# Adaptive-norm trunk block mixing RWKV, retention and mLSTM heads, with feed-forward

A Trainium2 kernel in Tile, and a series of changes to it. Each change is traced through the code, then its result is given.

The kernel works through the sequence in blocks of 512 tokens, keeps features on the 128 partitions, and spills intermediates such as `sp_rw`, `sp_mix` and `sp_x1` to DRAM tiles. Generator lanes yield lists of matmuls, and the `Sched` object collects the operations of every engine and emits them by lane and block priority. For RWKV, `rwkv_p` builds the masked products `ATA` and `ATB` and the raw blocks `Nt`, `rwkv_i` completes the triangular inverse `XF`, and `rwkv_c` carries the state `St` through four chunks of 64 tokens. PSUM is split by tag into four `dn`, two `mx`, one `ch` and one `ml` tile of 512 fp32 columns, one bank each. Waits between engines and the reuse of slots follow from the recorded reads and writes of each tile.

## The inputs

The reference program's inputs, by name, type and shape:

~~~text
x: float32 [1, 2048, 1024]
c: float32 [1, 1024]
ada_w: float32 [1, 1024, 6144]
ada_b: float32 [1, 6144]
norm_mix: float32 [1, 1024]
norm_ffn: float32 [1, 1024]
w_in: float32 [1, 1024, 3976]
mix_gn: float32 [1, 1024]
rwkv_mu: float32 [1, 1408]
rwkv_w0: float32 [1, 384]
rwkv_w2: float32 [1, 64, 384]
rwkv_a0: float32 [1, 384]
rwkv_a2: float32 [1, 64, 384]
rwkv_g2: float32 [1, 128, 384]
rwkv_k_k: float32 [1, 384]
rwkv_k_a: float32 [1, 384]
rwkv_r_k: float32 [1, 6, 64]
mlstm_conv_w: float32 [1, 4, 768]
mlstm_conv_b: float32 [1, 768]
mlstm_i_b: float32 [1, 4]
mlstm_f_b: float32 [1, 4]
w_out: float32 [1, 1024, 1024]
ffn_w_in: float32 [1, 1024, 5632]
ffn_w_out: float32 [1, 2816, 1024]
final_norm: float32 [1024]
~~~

* Work order *
Repeat exactly the lines above from the line that contains "w_out: float32 [1, 1024, 1024]" through the end. Include both of these ends; leave out everything else.

* Reply *
w_out: float32 [1, 1024, 1024]
ffn_w_in: float32 [1, 1024, 5632]
ffn_w_out: float32 [1, 2816, 1024]
final_norm: float32 [1024]
~~~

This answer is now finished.